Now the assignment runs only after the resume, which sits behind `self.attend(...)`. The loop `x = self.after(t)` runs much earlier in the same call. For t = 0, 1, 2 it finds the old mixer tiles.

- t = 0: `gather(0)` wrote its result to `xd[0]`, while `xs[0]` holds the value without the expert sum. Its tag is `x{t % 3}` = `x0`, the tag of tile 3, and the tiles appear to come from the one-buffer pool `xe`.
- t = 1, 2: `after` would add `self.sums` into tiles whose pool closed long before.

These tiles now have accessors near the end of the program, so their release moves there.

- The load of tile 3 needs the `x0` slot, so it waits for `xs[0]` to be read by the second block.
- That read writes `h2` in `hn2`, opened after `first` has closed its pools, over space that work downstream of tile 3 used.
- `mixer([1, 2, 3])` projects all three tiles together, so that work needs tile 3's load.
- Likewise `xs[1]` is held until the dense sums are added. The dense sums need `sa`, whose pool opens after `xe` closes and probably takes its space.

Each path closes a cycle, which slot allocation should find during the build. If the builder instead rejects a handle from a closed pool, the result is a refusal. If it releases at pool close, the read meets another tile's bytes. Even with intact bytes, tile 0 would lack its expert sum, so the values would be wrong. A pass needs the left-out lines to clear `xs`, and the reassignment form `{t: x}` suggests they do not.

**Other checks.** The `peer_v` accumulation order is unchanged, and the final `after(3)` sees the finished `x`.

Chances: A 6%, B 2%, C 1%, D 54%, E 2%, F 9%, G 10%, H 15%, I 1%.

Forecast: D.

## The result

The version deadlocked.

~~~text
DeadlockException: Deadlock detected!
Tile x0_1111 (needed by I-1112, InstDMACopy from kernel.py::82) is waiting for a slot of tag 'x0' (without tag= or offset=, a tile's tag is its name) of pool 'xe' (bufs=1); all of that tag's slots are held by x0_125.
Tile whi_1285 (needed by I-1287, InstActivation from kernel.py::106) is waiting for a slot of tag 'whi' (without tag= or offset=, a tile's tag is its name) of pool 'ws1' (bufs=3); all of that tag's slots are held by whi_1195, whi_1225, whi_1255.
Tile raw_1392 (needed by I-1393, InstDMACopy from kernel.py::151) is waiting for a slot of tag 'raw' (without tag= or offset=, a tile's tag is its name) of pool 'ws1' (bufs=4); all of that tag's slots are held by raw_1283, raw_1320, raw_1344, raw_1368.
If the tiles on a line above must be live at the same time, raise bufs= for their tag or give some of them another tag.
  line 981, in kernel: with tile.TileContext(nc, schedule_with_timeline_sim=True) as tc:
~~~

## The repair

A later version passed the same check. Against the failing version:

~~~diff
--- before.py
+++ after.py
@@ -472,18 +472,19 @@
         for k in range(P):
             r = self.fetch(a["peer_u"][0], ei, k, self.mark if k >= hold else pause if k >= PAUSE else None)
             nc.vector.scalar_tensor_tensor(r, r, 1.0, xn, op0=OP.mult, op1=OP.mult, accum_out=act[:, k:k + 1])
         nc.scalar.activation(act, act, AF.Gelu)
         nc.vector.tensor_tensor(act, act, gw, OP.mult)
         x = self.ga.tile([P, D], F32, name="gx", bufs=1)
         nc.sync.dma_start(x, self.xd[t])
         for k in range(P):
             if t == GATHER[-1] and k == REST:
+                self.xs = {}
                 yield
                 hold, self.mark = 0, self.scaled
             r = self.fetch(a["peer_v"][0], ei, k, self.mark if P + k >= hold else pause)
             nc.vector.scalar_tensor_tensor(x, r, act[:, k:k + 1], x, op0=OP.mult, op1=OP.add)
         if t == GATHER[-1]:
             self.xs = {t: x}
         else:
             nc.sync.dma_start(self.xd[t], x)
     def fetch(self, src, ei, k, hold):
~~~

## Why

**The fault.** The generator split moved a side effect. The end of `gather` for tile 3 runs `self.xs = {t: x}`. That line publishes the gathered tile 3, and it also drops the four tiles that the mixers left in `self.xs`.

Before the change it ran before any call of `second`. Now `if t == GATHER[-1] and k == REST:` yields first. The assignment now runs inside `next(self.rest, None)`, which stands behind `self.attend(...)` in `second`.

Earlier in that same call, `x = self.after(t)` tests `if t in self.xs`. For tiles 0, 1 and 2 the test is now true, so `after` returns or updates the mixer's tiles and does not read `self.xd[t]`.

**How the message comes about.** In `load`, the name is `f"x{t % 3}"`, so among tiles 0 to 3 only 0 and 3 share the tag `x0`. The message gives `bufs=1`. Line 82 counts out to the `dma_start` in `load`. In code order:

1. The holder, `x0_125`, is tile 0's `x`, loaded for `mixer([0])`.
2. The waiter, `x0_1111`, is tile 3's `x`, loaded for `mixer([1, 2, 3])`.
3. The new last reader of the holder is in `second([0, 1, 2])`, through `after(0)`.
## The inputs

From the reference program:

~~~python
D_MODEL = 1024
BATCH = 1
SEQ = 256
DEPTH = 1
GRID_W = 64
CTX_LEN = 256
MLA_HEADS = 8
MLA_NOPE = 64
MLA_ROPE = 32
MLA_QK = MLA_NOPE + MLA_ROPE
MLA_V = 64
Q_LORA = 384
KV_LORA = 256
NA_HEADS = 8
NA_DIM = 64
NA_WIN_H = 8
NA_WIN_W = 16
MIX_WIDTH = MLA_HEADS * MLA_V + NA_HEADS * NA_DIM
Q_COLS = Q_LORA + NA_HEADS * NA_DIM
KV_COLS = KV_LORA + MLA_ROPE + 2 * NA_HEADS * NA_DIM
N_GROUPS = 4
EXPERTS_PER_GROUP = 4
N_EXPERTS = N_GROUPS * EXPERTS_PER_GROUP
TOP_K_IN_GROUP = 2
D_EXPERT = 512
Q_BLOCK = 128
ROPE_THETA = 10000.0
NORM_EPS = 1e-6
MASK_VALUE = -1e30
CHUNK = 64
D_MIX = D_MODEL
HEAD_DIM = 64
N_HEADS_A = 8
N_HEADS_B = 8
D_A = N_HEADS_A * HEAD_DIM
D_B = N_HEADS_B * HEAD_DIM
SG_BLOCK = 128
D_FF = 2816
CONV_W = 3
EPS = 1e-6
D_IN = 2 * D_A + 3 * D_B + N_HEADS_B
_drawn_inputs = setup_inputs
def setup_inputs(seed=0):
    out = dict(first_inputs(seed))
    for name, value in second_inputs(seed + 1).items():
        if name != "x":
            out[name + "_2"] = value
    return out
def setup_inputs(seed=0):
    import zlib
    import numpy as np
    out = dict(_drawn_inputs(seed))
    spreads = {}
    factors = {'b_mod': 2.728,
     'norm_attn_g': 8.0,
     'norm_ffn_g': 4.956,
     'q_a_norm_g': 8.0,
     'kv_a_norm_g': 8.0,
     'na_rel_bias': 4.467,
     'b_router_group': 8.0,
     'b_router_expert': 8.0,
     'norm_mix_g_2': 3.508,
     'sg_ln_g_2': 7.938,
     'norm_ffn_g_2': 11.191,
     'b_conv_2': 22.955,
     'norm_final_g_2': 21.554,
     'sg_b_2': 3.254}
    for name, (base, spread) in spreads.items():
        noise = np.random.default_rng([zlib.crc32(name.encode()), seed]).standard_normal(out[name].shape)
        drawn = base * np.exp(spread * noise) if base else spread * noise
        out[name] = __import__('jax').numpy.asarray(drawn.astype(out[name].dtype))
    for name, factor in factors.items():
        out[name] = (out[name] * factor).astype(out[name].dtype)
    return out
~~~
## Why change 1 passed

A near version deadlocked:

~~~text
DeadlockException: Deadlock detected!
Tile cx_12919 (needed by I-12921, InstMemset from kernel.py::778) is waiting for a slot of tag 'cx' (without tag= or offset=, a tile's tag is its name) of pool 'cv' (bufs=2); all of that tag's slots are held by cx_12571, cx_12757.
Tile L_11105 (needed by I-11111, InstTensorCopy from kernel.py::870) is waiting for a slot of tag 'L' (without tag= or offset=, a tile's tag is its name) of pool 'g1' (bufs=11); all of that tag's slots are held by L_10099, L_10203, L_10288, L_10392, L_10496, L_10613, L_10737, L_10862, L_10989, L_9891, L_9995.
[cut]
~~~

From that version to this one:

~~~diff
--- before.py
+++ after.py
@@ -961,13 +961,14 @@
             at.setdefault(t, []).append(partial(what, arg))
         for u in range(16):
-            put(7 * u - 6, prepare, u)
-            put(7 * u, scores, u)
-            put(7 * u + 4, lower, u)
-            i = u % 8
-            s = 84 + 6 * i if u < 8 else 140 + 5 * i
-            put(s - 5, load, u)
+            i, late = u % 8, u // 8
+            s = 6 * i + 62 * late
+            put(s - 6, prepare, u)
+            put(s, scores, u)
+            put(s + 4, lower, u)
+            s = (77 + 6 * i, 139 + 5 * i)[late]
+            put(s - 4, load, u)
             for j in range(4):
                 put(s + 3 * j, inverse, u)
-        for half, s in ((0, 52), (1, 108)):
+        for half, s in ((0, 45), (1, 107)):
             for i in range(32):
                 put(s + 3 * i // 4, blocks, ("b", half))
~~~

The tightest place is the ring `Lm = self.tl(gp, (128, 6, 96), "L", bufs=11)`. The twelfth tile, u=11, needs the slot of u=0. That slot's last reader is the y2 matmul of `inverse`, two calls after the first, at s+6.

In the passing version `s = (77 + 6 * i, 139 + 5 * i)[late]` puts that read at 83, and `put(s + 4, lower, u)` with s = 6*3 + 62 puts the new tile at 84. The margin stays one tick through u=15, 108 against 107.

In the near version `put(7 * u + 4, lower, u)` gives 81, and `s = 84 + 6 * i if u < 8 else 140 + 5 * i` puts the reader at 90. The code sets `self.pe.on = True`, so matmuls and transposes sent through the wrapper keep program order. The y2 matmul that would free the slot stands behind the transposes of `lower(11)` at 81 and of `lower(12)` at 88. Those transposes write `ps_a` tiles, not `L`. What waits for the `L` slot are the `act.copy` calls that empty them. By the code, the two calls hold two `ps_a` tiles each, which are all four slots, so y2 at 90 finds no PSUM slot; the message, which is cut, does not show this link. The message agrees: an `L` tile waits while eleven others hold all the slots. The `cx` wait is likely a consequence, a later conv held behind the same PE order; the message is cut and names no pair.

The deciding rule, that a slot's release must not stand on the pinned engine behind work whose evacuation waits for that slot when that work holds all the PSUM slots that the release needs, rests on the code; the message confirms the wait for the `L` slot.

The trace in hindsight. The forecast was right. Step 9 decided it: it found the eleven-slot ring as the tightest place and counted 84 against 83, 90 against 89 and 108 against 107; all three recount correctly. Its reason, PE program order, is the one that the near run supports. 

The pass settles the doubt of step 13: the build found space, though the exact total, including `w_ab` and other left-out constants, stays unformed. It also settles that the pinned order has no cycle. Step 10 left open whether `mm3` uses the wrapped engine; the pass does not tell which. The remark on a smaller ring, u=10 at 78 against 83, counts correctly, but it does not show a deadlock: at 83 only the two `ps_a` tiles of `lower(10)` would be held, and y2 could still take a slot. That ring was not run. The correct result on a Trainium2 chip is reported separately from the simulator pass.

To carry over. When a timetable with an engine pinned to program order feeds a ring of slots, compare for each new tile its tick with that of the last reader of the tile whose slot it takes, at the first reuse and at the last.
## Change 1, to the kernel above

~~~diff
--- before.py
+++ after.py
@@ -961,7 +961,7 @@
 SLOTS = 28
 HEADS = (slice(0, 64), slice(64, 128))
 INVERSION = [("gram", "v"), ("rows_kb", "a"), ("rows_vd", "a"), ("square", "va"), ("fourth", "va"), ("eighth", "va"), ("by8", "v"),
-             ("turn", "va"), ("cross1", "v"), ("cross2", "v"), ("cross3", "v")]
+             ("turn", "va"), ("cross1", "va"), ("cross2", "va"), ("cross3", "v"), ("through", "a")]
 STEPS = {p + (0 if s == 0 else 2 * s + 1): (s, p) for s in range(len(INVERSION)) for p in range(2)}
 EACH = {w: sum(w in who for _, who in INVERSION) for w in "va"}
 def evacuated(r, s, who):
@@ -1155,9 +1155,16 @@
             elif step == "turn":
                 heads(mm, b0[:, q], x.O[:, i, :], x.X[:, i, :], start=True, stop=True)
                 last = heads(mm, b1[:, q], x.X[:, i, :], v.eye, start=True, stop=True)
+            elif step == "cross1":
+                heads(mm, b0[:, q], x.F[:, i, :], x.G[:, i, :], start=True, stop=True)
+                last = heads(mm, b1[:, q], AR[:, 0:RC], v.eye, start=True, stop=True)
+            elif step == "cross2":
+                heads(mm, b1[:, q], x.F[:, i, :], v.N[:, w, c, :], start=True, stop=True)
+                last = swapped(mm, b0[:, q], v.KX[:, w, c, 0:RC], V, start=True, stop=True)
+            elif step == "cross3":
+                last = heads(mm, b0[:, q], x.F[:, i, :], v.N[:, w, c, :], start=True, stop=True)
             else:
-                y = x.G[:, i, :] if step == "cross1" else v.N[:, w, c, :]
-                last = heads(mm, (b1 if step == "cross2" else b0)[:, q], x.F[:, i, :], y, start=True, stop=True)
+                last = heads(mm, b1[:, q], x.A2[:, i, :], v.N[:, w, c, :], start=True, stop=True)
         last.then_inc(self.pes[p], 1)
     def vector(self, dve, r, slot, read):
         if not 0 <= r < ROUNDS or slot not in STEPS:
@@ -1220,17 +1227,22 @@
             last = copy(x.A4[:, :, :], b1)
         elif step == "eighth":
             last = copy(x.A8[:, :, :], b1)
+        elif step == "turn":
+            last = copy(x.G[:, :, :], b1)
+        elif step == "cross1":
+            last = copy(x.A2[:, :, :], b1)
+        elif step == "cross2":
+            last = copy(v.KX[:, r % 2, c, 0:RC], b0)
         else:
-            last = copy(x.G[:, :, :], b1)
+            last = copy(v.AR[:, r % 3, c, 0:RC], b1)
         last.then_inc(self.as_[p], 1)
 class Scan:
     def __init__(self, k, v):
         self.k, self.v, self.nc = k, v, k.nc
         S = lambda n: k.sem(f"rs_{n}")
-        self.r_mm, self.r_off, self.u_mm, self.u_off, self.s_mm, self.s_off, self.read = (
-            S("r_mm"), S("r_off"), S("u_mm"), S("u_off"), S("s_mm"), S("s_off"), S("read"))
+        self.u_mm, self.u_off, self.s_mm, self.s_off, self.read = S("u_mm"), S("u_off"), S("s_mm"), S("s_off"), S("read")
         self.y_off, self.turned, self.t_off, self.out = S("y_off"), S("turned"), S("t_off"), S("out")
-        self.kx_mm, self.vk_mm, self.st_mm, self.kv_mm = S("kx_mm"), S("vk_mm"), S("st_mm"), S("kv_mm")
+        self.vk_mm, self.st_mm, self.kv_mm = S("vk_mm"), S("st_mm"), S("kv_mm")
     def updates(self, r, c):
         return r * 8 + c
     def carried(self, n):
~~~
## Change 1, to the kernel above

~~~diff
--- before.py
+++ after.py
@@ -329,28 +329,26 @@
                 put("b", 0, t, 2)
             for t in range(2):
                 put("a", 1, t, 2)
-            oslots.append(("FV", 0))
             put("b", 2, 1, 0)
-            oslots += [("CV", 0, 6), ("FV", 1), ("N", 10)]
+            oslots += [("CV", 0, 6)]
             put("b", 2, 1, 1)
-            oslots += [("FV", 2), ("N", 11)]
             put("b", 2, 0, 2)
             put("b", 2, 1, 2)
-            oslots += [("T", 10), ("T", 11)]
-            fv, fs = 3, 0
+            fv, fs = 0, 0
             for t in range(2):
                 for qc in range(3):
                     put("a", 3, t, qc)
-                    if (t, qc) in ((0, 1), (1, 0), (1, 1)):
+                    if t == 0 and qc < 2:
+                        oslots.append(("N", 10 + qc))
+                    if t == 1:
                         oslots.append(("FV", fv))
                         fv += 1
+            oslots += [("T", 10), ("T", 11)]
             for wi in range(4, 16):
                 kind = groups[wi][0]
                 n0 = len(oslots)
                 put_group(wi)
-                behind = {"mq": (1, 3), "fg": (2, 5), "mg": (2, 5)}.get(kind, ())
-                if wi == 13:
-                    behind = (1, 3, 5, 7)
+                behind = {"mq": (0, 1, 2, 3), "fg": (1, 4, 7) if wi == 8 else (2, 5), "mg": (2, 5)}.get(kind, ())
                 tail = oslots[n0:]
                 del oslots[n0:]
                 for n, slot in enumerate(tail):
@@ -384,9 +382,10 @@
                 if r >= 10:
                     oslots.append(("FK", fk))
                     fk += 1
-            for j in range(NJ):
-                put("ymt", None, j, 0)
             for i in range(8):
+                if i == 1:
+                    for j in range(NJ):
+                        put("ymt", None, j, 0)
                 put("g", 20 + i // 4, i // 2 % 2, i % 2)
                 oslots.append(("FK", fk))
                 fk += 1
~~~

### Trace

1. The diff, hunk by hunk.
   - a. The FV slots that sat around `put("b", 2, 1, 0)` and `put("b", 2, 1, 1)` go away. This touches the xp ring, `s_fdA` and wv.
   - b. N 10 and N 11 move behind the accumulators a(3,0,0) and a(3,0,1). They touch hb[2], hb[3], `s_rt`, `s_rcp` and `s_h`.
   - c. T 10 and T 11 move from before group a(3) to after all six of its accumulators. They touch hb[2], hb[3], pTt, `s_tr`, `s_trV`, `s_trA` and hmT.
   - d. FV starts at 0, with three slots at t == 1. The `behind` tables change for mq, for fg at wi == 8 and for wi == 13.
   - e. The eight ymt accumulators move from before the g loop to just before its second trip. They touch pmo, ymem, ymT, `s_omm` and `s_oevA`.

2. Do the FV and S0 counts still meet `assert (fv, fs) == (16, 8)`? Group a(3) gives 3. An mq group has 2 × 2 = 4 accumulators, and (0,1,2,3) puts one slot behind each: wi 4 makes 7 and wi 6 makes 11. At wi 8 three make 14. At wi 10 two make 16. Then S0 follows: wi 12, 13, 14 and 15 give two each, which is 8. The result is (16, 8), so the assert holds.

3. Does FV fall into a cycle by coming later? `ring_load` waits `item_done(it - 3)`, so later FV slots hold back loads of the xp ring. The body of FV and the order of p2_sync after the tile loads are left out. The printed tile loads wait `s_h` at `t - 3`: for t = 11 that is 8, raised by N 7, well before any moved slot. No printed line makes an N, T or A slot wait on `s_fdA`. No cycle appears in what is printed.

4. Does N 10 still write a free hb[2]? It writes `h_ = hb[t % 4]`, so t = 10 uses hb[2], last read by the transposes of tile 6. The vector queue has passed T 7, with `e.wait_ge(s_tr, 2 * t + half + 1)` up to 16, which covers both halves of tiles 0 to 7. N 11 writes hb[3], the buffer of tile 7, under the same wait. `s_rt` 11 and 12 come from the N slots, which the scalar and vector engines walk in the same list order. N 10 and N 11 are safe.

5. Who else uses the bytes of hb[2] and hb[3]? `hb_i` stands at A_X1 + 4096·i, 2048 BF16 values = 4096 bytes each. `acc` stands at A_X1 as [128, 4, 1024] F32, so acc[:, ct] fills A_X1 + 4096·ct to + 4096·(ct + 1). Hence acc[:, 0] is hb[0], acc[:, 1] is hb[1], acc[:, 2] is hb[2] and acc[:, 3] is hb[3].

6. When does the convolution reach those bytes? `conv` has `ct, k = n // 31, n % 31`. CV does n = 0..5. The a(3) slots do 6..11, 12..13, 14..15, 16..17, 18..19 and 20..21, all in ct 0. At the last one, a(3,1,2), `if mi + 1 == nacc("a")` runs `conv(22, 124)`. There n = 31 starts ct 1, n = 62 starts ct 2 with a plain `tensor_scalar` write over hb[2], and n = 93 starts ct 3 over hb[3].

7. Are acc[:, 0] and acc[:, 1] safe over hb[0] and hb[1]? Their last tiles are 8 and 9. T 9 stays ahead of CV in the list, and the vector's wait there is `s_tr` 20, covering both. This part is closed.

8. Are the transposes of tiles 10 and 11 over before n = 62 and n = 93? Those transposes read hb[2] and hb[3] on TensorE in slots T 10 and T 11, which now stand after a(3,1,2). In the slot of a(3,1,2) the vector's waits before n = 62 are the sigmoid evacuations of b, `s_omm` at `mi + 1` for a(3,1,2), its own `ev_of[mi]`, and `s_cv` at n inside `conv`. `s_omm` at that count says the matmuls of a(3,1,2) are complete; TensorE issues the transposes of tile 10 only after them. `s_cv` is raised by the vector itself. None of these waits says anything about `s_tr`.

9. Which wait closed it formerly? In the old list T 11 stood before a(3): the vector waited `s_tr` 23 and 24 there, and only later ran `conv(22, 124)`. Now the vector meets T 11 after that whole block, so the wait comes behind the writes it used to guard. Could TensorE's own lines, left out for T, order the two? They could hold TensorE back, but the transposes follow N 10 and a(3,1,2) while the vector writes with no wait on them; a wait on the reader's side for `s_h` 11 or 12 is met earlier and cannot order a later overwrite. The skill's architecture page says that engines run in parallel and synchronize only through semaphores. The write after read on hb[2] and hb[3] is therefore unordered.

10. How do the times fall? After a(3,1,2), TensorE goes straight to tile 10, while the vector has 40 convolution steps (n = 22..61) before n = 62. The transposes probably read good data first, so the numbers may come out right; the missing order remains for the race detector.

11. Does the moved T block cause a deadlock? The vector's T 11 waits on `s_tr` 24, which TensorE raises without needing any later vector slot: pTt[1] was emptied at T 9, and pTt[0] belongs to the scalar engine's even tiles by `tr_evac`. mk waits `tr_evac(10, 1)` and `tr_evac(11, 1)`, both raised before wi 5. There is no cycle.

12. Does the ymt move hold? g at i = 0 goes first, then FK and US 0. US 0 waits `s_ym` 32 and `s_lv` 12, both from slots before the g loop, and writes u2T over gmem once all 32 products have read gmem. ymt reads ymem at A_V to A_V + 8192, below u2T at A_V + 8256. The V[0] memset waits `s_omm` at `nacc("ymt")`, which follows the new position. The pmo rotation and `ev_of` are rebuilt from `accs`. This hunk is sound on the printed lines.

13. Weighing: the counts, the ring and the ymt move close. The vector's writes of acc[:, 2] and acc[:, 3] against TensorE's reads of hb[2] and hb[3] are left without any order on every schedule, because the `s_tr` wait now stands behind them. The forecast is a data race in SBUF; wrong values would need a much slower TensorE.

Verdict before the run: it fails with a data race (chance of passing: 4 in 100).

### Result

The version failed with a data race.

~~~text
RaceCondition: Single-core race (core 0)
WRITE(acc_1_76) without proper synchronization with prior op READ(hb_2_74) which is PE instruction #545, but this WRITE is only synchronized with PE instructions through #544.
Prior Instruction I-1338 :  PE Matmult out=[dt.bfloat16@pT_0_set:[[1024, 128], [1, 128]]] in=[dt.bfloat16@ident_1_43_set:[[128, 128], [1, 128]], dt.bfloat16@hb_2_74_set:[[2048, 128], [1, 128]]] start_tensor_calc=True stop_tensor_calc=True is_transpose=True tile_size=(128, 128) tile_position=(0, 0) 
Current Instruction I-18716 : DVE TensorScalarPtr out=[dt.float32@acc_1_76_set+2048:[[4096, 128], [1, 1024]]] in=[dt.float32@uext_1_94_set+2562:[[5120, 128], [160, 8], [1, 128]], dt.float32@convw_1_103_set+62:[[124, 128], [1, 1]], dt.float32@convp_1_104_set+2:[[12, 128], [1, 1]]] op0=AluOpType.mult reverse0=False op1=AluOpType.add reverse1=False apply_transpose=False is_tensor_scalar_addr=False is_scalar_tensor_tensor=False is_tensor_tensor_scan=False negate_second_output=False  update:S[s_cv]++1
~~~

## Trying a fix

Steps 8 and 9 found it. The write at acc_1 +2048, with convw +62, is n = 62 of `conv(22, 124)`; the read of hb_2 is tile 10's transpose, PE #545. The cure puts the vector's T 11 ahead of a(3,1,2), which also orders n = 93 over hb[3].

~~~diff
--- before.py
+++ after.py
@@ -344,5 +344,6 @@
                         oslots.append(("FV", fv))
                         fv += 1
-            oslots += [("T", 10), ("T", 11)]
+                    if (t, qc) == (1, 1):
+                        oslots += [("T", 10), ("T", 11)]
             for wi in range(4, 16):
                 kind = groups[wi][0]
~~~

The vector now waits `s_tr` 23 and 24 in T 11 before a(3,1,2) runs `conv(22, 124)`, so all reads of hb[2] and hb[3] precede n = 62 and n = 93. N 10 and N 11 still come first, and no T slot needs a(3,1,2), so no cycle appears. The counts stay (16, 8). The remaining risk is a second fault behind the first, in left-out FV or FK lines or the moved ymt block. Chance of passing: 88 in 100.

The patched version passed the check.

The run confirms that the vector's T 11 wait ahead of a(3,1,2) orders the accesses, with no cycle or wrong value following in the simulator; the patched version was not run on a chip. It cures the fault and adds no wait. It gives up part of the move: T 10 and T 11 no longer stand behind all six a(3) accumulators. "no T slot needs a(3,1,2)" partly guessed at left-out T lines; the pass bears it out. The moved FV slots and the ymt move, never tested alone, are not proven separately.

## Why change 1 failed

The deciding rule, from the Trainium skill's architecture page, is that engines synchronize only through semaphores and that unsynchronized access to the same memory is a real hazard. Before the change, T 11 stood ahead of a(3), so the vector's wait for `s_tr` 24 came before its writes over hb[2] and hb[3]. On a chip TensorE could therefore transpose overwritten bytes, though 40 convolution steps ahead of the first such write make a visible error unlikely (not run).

============

Your goal: Look over the records above and copy each line that includes the string "fetch".

Task output:
             r = self.fetch(a["peer_u"][0], ei, k, self.mark if k >= hold else pause if k >= PAUSE else None)
             r = self.fetch(a["peer_v"][0], ei, k, self.mark if P + k >= hold else pause)
     def fetch(self, src, ei, k, hold):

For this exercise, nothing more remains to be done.